(Items from a data source)
*** Begin section ***

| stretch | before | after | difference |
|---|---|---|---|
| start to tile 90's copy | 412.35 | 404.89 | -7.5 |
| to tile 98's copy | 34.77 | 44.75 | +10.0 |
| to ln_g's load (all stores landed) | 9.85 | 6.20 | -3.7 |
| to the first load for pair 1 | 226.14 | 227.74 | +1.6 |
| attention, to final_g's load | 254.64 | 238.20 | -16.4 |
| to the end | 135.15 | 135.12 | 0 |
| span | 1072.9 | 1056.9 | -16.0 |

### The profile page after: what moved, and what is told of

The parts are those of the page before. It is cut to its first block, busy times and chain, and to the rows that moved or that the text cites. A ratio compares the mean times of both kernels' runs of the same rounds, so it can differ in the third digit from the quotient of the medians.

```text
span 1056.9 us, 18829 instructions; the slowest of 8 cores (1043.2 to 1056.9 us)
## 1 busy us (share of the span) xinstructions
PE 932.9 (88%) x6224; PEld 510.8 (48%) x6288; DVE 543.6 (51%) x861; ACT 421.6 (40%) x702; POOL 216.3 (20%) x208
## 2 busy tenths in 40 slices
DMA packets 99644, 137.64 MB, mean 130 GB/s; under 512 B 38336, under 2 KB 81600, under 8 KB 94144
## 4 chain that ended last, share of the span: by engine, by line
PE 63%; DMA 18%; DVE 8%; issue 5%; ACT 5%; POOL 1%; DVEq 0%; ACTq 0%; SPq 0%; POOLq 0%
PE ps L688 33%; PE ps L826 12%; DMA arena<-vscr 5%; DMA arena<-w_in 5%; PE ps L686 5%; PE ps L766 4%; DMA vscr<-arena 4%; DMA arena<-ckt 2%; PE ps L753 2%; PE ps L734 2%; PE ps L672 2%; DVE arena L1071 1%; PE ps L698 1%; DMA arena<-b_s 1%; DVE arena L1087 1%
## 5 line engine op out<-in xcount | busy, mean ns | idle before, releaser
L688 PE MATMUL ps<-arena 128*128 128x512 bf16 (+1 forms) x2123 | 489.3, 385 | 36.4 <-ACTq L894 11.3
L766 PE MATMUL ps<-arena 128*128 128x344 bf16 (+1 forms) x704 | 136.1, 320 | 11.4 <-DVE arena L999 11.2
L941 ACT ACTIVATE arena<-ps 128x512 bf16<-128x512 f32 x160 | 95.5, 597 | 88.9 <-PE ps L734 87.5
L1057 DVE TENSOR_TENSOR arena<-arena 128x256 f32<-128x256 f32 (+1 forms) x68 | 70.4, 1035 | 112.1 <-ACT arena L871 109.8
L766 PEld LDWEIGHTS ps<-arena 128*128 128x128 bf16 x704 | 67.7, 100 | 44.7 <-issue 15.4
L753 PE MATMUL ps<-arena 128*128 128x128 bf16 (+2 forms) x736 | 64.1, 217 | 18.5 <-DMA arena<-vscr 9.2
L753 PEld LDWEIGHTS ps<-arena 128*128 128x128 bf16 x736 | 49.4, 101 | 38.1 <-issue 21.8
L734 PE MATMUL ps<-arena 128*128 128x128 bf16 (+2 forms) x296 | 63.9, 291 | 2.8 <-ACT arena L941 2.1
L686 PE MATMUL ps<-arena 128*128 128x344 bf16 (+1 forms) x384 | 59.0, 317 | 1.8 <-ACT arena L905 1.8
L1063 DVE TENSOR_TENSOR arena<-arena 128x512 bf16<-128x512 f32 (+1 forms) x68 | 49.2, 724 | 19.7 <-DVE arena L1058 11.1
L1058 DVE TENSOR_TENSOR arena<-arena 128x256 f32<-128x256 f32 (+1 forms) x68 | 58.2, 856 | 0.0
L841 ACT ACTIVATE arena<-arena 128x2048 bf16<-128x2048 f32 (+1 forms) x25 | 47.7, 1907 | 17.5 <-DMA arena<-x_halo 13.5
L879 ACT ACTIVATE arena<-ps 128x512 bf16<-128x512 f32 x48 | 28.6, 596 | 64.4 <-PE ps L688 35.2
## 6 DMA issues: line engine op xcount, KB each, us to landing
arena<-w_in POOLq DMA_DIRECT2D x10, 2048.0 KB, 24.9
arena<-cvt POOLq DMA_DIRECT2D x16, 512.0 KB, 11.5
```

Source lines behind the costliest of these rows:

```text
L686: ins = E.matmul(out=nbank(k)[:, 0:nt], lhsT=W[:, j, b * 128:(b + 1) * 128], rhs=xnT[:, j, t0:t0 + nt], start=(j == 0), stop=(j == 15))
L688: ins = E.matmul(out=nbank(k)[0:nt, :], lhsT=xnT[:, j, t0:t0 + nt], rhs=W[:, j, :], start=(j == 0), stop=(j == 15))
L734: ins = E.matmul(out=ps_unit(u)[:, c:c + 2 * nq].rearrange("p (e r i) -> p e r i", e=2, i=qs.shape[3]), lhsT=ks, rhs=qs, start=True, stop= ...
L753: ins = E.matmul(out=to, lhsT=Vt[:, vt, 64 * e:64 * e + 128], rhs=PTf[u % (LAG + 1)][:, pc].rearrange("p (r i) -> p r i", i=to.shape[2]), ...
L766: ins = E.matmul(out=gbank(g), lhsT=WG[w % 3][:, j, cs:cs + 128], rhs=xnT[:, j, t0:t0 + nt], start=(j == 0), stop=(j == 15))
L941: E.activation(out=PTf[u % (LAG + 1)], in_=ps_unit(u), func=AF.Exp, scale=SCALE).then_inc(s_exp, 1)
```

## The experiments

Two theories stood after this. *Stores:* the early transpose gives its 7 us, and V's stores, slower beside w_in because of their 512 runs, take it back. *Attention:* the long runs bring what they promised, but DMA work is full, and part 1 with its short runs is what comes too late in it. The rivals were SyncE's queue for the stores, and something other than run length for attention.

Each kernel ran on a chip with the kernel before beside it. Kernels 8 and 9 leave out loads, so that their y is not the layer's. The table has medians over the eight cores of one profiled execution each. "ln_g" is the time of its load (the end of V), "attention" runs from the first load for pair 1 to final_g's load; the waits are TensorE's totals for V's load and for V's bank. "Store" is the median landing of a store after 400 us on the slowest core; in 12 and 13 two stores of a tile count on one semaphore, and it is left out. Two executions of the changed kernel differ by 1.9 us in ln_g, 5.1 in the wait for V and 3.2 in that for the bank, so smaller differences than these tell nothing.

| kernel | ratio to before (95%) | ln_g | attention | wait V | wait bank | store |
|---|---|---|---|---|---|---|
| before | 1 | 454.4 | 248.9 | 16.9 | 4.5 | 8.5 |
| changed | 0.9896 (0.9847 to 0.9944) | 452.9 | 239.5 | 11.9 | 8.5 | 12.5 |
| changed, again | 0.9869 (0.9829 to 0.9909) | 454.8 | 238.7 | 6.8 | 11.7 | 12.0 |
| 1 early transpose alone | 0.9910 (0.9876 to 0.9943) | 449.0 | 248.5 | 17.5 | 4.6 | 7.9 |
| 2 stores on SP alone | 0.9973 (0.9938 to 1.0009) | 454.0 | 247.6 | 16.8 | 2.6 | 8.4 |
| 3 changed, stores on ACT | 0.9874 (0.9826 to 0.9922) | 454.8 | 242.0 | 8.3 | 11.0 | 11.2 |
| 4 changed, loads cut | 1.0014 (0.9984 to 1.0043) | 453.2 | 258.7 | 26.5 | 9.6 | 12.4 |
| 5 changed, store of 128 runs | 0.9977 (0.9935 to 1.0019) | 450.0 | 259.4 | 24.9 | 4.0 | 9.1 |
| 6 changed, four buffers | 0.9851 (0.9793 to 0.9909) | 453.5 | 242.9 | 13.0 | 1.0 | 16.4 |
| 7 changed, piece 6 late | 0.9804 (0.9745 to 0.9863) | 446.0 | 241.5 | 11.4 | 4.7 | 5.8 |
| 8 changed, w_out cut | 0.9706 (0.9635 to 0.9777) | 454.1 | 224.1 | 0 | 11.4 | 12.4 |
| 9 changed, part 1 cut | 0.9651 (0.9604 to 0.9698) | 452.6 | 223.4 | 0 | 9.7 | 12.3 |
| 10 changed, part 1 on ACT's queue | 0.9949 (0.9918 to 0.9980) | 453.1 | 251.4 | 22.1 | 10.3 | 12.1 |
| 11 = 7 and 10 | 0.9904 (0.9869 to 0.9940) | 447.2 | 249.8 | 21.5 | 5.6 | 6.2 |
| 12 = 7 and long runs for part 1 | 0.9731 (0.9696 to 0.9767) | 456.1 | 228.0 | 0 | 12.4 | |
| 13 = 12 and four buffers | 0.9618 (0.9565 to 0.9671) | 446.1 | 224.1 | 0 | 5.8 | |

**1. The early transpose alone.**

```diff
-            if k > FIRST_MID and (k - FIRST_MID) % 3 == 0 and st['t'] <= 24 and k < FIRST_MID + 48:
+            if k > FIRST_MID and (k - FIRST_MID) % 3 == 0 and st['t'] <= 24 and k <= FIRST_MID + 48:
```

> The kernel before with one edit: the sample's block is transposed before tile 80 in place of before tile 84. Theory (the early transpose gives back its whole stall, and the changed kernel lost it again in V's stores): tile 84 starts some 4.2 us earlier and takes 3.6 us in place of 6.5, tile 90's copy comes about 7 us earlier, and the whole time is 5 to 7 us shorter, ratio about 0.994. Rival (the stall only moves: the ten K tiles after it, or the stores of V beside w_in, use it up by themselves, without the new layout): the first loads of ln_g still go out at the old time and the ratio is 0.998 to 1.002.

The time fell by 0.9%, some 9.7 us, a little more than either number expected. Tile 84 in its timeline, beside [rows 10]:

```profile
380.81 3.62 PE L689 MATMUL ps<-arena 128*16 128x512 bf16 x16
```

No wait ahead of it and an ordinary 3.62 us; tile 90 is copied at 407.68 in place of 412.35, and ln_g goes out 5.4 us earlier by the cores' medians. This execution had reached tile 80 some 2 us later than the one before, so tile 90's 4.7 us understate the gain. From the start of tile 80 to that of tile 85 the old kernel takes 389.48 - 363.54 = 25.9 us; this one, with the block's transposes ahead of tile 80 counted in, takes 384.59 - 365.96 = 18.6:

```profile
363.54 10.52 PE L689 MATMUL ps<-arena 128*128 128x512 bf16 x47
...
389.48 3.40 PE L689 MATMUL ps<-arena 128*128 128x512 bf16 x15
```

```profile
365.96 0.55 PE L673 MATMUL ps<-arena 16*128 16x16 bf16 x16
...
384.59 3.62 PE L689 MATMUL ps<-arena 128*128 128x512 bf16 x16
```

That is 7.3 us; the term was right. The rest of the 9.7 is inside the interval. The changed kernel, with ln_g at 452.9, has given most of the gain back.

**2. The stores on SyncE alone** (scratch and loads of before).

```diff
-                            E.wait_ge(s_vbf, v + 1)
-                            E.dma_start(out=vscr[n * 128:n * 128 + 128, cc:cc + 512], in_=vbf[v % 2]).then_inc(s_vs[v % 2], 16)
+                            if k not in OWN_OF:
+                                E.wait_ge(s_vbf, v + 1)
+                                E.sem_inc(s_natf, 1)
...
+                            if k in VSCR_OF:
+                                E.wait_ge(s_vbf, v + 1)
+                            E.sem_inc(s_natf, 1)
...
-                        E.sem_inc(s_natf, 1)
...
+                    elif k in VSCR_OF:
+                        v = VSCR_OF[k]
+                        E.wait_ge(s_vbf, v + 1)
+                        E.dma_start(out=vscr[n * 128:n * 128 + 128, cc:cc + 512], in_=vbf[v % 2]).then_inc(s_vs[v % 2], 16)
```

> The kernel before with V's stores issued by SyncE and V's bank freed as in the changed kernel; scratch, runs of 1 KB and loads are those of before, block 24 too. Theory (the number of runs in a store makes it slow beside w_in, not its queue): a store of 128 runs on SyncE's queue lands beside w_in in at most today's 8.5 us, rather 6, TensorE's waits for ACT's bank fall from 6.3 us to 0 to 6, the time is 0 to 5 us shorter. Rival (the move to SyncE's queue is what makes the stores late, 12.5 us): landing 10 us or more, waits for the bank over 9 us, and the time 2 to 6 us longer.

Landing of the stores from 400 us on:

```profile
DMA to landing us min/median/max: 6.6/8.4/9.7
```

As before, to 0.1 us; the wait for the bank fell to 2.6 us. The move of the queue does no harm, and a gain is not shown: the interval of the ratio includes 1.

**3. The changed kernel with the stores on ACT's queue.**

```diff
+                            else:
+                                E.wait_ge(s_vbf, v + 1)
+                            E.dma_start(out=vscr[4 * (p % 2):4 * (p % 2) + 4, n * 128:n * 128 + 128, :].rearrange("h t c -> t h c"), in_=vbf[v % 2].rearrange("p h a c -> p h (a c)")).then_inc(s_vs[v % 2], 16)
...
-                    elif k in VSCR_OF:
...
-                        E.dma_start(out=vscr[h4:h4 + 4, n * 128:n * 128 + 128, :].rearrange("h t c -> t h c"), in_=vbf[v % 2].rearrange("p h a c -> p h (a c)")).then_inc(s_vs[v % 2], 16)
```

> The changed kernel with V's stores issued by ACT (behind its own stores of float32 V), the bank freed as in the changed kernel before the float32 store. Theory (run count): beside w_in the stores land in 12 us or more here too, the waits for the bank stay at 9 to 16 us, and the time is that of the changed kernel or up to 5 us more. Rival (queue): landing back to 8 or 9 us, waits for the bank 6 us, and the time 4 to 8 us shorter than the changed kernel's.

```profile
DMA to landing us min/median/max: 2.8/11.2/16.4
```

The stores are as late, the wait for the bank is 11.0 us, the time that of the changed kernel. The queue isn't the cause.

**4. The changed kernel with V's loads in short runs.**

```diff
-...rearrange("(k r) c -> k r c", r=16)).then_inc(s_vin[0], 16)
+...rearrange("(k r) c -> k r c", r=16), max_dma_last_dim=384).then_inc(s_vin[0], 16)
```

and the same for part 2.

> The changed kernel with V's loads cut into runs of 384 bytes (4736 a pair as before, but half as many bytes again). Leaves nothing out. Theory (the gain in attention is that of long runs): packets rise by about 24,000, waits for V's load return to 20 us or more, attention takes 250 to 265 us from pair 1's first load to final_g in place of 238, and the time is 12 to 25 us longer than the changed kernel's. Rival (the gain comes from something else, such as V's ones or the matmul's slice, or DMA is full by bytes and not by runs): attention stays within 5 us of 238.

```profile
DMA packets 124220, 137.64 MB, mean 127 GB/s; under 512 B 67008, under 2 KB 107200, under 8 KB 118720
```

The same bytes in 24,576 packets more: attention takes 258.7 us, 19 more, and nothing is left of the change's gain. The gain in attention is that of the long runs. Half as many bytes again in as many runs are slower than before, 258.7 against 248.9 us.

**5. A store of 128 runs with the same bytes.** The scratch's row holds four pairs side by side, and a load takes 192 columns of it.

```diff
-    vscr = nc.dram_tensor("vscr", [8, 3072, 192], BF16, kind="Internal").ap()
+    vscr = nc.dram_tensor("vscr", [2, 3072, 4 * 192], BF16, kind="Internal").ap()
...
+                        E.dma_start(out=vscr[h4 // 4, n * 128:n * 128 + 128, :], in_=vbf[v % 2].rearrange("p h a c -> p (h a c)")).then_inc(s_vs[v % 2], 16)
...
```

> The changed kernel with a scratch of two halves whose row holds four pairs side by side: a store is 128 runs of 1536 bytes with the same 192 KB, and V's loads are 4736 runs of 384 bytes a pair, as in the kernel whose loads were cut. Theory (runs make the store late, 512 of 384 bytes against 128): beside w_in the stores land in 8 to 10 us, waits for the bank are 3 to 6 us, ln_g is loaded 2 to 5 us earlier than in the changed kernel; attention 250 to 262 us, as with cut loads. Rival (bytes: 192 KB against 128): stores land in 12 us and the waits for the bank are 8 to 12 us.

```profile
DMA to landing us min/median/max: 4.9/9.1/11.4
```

*** End section ***

Copy, please, every line from the start of the entries down to the line that holds "227.74 | +1.6 |", with both of those lines included and no others.

| stretch | before | after | difference |
|---|---|---|---|
| start to tile 90's copy | 412.35 | 404.89 | -7.5 |
| to tile 98's copy | 34.77 | 44.75 | +10.0 |
| to ln_g's load (all stores landed) | 9.85 | 6.20 | -3.7 |
| to the first load for pair 1 | 226.14 | 227.74 | +1.6 |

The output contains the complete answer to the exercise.